#### GIVEN INFORMATION
------------------------------------------------------------------------

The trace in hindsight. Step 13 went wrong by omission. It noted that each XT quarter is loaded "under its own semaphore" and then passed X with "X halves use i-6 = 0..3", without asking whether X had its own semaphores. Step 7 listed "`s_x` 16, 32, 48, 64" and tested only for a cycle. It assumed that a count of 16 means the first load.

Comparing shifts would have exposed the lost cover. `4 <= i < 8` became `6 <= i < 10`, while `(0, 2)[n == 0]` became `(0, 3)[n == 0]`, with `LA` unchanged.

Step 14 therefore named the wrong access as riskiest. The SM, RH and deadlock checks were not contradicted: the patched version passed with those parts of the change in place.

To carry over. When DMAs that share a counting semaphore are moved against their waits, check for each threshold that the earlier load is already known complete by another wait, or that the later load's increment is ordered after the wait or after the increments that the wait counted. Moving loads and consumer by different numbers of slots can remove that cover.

------------------------------------------------------------------------

#### EXERCISE REQUIREMENTS
Nothing but the complete listing, repeated exactly, belongs in the answer.

#### RESULT BELOW
The trace in hindsight. Step 13 went wrong by omission. It noted that each XT quarter is loaded "under its own semaphore" and then passed X with "X halves use i-6 = 0..3", without asking whether X had its own semaphores. Step 7 listed "`s_x` 16, 32, 48, 64" and tested only for a cycle. It assumed that a count of 16 means the first load.

Comparing shifts would have exposed the lost cover. `4 <= i < 8` became `6 <= i < 10`, while `(0, 2)[n == 0]` became `(0, 3)[n == 0]`, with `LA` unchanged.

Step 14 therefore named the wrong access as riskiest. The SM, RH and deadlock checks were not contradicted: the patched version passed with those parts of the change in place.

To carry over. When DMAs that share a counting semaphore are moved against their waits, check for each threshold that the earlier load is already known complete by another wait, or that the later load's increment is ordered after the wait or after the increments that the wait counted. Moving loads and consumer by different numbers of slots can remove that cover.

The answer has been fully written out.